■ **Task item**:
Please copy out each line of the entries in which "gathers" appears.

(Recorded data)
..........

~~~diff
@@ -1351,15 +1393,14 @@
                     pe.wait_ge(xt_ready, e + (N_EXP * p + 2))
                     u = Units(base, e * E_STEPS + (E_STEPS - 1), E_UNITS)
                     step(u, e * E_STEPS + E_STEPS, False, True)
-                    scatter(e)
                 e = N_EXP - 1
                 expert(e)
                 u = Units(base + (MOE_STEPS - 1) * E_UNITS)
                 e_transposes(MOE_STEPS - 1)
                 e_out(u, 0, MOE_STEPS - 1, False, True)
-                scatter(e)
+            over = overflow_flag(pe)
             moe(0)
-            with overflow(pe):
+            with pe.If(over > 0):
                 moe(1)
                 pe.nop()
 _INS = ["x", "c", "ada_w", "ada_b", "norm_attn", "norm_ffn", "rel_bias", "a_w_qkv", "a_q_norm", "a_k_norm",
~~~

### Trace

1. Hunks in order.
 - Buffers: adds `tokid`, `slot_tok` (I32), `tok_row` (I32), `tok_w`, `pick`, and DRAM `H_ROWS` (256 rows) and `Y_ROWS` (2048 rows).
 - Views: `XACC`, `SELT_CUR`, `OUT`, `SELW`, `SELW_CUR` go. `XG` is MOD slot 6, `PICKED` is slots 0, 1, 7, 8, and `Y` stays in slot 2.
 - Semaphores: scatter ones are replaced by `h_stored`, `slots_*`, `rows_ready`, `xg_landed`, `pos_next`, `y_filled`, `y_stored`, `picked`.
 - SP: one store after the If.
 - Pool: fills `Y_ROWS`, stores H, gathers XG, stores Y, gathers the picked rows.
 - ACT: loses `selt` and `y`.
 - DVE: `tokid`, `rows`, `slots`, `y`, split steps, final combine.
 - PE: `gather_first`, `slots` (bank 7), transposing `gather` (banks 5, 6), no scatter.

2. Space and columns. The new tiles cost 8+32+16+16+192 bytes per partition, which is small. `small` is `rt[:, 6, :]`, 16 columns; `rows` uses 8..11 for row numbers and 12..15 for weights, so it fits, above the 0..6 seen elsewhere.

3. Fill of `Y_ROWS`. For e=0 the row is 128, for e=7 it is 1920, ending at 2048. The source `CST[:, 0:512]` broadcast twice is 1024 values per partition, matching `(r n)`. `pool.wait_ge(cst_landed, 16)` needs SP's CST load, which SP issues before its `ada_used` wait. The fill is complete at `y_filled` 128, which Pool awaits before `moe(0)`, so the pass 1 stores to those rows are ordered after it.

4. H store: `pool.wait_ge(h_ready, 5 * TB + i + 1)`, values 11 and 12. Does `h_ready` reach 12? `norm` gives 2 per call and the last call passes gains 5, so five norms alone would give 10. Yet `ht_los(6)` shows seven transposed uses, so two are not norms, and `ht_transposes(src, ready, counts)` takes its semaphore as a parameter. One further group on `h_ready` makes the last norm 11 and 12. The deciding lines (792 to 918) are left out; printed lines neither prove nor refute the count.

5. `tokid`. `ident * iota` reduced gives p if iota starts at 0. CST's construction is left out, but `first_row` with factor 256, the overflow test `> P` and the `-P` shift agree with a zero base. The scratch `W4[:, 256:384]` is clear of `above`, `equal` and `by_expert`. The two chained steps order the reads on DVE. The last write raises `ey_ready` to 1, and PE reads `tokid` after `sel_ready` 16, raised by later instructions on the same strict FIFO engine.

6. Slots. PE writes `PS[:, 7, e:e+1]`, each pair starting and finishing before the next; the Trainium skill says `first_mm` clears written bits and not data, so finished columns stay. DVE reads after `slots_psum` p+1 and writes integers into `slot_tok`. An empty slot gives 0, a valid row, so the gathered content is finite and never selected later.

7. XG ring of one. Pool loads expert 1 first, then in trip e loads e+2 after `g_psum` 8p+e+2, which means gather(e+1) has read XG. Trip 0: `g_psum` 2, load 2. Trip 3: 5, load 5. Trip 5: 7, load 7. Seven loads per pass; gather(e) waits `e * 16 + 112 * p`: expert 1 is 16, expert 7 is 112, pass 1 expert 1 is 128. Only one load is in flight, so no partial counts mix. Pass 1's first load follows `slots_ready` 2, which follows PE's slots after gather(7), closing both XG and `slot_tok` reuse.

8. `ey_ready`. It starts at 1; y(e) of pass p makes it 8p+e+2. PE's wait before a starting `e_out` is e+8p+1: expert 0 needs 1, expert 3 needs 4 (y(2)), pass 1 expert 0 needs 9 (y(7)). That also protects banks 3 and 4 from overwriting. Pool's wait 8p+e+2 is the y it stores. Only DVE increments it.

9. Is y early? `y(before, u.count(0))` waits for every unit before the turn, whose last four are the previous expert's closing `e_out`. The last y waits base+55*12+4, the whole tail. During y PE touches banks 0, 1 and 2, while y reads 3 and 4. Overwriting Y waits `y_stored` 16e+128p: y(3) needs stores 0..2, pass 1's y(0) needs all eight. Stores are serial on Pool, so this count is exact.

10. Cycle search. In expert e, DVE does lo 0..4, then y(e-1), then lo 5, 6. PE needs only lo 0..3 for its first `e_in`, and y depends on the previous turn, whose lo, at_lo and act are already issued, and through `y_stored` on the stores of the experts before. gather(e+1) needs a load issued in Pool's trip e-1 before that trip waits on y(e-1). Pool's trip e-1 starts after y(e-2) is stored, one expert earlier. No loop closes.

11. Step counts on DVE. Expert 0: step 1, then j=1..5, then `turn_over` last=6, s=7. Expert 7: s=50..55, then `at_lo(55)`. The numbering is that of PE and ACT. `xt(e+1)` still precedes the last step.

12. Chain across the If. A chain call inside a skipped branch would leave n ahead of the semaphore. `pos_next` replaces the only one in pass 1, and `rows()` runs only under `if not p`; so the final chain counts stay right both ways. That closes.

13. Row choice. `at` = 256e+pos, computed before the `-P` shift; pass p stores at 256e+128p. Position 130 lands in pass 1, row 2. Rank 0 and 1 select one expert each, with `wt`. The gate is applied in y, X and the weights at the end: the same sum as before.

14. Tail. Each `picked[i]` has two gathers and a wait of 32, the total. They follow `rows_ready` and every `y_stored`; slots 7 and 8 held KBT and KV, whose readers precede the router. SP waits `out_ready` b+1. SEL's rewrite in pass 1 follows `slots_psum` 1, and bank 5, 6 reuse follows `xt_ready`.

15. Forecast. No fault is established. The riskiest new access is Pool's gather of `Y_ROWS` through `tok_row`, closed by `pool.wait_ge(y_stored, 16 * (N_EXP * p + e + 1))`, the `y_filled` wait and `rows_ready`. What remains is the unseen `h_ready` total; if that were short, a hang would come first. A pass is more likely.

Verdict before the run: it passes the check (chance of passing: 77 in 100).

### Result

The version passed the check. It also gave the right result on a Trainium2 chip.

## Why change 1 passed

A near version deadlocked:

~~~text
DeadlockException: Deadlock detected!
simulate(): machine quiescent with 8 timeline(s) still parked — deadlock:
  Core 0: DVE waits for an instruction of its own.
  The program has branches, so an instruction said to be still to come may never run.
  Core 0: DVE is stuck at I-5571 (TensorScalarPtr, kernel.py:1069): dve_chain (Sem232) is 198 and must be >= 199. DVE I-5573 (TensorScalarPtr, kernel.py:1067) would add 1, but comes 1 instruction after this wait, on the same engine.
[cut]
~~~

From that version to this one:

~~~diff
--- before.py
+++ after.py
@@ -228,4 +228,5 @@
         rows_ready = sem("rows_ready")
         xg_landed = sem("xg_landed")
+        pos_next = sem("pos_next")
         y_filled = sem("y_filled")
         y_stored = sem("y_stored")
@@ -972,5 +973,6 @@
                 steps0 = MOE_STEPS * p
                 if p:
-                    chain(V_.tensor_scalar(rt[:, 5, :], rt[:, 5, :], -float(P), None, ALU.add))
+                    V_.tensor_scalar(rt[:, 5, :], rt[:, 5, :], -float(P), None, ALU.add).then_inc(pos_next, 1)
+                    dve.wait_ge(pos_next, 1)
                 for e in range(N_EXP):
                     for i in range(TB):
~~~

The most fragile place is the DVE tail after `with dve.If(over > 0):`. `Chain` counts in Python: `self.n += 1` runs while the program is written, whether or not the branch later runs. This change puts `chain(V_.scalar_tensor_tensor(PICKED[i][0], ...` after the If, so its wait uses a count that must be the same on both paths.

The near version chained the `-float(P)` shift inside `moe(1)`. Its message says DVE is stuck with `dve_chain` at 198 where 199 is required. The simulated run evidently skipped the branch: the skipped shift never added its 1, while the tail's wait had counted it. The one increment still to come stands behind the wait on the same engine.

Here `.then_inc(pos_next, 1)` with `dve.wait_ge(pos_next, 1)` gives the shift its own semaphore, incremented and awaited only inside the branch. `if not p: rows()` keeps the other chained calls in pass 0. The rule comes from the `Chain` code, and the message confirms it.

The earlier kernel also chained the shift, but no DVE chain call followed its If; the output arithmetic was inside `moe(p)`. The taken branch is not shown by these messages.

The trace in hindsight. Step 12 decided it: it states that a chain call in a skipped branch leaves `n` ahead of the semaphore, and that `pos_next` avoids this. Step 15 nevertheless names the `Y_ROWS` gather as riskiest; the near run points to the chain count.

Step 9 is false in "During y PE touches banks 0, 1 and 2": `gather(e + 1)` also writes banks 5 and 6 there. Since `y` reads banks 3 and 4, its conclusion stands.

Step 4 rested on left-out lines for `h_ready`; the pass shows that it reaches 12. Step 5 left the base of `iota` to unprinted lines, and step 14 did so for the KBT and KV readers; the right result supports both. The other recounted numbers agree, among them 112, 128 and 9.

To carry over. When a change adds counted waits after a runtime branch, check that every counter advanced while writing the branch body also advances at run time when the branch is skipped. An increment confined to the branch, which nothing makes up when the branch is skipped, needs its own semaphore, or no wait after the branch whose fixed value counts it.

..........

■ **Solved exercise**:
 - Pool: fills `Y_ROWS`, stores H, gathers XG, stores Y, gathers the picked rows.
14. Tail. Each `picked[i]` has two gathers and a wait of 32, the total. They follow `rows_ready` and every `y_stored`; slots 7 and 8 held KBT and KV, whose readers precede the router. SP waits `out_ready` b+1. SEL's rewrite in pass 1 follows `slots_psum` 1, and bank 5, 6 reuse follows `xt_ready`.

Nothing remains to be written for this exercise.